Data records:
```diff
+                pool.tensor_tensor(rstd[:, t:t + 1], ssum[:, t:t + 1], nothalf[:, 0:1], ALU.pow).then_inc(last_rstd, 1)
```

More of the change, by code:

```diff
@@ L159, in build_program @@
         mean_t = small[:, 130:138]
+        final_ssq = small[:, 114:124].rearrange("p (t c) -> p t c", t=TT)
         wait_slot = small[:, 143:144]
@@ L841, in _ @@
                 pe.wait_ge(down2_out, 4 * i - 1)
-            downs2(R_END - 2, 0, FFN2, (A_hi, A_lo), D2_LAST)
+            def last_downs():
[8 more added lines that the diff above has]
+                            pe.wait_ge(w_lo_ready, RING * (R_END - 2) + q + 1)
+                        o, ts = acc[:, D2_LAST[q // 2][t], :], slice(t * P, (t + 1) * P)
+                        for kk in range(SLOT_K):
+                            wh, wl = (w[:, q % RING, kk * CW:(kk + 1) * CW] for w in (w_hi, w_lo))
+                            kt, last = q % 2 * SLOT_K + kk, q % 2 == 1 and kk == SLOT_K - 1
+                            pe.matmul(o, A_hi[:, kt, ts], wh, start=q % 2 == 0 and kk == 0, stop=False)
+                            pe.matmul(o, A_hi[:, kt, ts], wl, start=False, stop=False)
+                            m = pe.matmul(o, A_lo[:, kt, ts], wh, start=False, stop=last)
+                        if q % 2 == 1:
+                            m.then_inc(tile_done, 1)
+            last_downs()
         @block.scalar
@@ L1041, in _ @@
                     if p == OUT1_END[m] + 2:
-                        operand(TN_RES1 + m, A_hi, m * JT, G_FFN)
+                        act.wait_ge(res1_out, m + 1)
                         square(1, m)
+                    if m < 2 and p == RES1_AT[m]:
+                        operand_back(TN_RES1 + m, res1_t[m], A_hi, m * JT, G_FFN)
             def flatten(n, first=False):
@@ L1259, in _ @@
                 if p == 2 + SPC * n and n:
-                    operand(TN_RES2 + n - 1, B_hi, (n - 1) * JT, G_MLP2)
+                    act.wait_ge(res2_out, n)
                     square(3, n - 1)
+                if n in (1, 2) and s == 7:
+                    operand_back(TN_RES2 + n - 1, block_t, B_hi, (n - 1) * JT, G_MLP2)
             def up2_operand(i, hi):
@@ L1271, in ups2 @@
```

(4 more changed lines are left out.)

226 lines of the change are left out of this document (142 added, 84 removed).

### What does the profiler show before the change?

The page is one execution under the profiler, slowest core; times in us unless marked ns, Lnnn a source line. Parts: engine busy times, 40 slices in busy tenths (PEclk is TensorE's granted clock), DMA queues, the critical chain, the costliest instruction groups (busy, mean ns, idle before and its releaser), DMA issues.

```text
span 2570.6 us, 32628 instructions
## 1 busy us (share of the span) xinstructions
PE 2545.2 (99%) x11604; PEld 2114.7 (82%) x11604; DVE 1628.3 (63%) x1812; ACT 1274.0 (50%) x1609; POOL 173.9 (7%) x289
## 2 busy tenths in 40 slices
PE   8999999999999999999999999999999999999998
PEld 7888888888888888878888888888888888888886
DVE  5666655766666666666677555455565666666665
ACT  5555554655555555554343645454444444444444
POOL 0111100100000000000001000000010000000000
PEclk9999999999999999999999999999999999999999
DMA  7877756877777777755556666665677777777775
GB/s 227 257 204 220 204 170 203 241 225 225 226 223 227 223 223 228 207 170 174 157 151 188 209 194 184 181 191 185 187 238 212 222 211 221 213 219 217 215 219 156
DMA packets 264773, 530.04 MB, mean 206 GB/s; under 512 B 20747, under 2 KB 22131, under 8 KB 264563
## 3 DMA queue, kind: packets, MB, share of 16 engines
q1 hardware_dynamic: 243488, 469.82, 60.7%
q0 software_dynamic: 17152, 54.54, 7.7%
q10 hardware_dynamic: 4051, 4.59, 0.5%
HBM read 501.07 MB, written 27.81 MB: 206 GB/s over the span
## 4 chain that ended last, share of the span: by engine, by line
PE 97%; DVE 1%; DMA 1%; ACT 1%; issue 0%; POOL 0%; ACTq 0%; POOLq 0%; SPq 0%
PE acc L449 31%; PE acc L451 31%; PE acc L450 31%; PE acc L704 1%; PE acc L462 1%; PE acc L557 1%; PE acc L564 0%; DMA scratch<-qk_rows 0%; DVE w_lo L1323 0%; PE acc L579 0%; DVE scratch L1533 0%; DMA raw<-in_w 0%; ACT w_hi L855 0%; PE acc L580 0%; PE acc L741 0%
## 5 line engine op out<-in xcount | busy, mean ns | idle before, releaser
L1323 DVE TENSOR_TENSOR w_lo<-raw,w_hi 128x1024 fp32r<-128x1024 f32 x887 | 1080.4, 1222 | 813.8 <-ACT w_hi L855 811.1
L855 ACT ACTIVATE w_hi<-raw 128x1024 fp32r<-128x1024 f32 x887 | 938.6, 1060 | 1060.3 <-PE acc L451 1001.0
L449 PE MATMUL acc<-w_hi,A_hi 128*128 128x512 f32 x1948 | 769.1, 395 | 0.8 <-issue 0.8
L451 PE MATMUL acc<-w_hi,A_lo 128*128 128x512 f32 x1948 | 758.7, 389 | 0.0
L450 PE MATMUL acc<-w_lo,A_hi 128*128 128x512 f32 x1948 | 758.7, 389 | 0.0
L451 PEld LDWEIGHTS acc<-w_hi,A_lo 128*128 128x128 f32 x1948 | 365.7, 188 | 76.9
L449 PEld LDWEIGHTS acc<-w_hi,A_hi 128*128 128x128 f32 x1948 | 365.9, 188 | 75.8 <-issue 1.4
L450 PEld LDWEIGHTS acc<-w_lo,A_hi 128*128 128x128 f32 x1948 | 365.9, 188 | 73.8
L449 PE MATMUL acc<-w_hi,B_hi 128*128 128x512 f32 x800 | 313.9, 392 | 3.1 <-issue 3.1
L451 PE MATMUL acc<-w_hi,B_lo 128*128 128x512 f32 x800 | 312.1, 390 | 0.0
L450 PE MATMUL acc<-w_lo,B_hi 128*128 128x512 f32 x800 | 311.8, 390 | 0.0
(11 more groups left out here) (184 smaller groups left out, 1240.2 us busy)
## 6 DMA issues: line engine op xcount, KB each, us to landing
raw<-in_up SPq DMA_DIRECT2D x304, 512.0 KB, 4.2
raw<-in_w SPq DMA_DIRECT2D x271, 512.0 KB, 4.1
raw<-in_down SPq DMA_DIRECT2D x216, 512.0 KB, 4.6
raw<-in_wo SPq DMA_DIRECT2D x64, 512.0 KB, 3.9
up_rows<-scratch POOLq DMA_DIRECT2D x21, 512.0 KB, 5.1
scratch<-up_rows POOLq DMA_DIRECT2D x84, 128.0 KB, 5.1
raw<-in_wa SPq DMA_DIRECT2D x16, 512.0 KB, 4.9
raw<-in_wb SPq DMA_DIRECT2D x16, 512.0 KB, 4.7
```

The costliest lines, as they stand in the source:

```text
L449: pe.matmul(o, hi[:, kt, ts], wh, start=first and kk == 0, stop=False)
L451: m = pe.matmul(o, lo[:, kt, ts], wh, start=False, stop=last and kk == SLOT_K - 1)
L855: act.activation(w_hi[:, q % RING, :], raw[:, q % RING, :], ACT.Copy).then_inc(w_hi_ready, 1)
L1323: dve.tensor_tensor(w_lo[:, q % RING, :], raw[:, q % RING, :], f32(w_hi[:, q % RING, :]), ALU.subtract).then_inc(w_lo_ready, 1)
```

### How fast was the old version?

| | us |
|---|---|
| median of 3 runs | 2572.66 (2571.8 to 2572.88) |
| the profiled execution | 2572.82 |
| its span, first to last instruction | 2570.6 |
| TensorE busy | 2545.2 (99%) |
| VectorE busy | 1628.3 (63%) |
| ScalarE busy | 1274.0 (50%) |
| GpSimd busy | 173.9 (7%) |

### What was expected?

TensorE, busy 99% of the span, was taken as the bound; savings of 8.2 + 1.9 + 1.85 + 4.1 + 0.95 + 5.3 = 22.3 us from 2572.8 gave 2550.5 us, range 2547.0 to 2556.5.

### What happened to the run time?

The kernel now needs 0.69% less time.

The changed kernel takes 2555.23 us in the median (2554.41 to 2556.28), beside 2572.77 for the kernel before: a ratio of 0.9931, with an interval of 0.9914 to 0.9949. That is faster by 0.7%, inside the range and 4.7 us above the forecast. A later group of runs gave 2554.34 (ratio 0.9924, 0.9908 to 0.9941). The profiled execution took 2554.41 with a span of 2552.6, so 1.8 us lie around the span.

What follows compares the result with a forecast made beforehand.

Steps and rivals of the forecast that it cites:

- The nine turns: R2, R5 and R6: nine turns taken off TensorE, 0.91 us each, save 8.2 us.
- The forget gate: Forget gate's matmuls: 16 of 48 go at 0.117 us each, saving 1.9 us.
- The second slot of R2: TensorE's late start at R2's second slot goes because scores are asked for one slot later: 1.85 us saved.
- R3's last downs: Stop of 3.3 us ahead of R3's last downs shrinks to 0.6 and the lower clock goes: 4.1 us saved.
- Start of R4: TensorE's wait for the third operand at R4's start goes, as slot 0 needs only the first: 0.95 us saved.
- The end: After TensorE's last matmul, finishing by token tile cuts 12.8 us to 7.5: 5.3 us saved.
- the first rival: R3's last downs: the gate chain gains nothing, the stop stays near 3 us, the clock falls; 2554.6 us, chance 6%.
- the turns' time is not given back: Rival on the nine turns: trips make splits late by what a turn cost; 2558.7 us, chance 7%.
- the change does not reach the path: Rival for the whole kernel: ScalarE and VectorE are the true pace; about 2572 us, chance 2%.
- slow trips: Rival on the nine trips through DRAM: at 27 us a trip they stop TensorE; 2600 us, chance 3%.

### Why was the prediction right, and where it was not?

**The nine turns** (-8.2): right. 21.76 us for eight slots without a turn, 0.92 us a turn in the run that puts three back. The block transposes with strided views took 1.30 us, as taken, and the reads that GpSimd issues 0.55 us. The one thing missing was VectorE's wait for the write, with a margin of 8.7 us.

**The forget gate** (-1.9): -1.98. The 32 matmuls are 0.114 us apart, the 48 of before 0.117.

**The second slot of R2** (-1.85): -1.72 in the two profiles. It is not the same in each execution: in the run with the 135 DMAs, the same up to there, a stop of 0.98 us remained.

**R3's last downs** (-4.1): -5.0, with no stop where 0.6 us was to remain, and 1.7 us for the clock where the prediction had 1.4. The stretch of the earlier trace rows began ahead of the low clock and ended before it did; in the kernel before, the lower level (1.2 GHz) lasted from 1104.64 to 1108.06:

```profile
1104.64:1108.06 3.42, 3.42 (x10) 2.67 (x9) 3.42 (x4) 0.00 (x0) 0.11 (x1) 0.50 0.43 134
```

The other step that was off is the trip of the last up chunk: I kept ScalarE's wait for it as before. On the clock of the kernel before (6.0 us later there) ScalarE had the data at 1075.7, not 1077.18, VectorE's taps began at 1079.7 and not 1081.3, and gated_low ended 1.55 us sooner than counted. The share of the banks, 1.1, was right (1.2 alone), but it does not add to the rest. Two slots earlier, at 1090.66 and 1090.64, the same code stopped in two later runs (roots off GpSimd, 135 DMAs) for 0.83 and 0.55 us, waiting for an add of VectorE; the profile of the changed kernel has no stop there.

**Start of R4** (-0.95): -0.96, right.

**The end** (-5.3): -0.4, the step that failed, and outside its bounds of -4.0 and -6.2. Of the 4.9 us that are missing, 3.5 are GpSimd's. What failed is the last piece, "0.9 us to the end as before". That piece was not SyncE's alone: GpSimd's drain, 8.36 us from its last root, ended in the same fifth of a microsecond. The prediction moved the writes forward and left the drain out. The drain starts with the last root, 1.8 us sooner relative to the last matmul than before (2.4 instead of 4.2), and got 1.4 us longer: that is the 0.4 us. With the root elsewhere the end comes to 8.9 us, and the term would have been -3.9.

_Work to complete:_ Look through the data above for the word "added". Report each line where it occurs.

_Result of this exercise:_
[8 more added lines that the diff above has]
226 lines of the change are left out of this document (142 added, 84 removed).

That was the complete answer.